• Dataset entries:
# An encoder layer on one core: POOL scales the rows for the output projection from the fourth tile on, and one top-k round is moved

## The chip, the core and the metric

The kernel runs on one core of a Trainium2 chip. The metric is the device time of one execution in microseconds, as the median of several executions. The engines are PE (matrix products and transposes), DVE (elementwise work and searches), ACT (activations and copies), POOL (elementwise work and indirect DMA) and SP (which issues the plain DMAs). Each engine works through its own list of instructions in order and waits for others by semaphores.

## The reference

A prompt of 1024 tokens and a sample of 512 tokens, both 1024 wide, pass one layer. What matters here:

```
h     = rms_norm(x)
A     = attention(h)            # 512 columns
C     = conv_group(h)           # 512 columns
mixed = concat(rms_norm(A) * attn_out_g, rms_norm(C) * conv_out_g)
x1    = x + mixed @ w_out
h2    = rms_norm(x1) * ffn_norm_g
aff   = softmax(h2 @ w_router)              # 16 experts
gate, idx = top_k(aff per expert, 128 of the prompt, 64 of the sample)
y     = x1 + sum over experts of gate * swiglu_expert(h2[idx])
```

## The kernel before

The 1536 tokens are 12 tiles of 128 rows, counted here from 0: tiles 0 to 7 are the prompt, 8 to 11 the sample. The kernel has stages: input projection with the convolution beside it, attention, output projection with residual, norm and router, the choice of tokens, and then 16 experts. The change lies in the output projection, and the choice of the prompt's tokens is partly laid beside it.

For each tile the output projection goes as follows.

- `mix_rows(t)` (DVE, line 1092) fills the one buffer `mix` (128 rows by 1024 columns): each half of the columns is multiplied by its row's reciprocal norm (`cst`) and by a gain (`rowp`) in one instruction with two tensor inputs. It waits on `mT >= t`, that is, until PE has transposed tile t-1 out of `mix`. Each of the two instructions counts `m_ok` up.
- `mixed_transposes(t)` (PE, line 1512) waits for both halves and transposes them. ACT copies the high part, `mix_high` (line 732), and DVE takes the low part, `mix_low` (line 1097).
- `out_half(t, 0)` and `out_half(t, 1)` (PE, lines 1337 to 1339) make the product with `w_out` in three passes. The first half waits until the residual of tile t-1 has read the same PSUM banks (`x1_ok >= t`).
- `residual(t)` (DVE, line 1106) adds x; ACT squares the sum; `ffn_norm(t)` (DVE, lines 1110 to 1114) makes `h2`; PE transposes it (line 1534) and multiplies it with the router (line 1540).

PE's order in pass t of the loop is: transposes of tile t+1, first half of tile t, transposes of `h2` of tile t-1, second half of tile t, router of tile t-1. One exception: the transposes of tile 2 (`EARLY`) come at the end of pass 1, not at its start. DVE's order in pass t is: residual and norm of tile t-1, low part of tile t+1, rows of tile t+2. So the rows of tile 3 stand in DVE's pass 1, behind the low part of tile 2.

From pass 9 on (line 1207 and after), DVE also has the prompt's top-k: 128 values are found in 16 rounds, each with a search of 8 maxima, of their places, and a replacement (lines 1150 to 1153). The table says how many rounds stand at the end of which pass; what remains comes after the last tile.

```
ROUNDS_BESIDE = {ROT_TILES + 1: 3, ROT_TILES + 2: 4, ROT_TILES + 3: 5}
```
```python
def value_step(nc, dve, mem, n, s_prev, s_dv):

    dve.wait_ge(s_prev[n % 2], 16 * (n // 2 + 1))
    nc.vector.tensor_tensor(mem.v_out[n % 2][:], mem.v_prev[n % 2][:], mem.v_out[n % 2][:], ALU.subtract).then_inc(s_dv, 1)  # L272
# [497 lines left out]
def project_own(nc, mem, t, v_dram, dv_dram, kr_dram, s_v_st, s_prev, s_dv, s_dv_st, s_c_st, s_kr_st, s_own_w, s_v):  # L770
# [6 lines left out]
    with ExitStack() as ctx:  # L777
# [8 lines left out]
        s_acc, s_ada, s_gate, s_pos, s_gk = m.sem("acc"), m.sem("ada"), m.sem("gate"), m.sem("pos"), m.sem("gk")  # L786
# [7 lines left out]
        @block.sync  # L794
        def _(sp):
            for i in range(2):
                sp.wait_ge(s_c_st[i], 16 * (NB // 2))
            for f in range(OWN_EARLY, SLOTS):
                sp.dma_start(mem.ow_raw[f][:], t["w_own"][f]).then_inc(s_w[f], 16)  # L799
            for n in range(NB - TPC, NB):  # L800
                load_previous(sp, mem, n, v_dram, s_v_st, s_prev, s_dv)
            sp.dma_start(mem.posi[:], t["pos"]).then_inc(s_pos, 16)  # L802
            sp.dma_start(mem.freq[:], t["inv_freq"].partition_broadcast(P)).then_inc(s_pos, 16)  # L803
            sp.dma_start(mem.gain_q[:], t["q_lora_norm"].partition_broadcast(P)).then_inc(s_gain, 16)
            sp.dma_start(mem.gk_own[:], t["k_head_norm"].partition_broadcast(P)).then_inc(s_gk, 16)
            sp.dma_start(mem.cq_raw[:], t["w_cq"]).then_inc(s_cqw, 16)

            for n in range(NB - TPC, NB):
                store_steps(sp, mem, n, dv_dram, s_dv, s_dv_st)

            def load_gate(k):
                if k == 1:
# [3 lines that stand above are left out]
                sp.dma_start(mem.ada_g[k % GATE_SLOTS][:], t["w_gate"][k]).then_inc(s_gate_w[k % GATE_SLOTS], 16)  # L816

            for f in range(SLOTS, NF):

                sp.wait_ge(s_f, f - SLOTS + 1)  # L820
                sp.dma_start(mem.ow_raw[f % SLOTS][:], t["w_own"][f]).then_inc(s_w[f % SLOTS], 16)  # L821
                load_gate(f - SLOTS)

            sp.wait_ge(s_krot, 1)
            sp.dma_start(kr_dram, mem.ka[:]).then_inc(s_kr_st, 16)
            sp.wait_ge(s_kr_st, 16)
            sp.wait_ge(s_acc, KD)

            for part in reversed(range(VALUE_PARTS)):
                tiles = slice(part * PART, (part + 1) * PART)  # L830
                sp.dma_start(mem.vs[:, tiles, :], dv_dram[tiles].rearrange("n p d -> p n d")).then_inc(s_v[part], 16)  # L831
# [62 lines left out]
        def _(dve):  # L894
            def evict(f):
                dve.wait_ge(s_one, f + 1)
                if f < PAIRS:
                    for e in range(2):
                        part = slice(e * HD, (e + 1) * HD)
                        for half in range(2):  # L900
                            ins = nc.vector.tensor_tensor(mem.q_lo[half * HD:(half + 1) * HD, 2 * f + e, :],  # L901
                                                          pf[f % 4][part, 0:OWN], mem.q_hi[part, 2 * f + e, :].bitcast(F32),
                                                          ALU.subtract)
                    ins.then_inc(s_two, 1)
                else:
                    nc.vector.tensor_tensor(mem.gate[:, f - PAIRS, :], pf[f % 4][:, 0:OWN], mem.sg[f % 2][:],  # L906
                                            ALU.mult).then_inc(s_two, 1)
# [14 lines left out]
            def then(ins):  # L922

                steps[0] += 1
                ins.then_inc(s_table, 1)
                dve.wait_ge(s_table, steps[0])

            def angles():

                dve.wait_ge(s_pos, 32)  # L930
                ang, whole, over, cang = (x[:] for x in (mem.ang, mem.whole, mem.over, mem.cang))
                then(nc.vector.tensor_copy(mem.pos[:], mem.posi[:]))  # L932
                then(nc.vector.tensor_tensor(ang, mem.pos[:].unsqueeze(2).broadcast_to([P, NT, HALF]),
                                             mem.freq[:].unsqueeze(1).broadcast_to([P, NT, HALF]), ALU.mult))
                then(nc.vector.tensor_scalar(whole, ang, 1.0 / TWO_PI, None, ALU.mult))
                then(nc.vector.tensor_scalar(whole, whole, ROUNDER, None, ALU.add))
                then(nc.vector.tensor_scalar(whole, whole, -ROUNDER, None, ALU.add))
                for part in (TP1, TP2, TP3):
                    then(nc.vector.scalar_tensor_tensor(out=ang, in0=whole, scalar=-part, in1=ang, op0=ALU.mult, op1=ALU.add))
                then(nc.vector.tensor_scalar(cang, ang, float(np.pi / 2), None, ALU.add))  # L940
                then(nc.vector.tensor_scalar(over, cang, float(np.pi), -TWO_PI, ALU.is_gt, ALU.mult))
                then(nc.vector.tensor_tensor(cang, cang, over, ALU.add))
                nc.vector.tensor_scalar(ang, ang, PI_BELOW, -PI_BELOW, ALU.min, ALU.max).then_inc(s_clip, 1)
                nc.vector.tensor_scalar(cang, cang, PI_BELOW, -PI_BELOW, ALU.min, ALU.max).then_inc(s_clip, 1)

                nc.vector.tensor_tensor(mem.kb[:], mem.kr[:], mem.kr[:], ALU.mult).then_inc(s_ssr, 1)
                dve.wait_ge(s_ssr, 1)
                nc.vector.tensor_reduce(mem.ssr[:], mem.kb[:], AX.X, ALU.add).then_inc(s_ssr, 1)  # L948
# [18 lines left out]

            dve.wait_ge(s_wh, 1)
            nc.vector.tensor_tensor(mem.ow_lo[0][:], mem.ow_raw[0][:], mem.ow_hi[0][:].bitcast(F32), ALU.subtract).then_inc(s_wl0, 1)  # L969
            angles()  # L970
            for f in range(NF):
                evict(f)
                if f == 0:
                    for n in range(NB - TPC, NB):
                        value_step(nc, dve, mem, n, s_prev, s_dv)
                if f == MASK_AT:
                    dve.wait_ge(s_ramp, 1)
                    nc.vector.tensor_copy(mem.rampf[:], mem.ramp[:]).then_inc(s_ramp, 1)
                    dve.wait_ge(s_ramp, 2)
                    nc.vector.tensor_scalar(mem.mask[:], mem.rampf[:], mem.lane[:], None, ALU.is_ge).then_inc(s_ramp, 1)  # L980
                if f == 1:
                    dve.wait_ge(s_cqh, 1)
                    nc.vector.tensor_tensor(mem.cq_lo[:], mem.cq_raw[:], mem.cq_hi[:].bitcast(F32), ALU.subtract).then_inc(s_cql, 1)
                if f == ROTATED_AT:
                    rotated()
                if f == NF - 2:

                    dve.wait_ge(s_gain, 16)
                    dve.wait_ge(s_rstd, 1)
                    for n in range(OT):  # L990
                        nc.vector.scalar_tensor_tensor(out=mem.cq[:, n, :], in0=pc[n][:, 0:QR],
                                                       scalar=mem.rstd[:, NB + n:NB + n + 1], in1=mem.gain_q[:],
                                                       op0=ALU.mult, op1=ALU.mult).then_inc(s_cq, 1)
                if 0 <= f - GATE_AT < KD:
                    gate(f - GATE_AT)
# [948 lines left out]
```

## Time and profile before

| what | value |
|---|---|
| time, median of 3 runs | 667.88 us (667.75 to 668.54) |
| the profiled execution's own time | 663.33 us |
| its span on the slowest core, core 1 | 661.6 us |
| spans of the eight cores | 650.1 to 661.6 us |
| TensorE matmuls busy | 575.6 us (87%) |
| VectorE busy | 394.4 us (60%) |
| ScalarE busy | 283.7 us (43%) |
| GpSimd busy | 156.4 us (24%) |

• Exercise instructions: Across the data above, count every line with "experts" in it and write only the total.

• Task solution: 3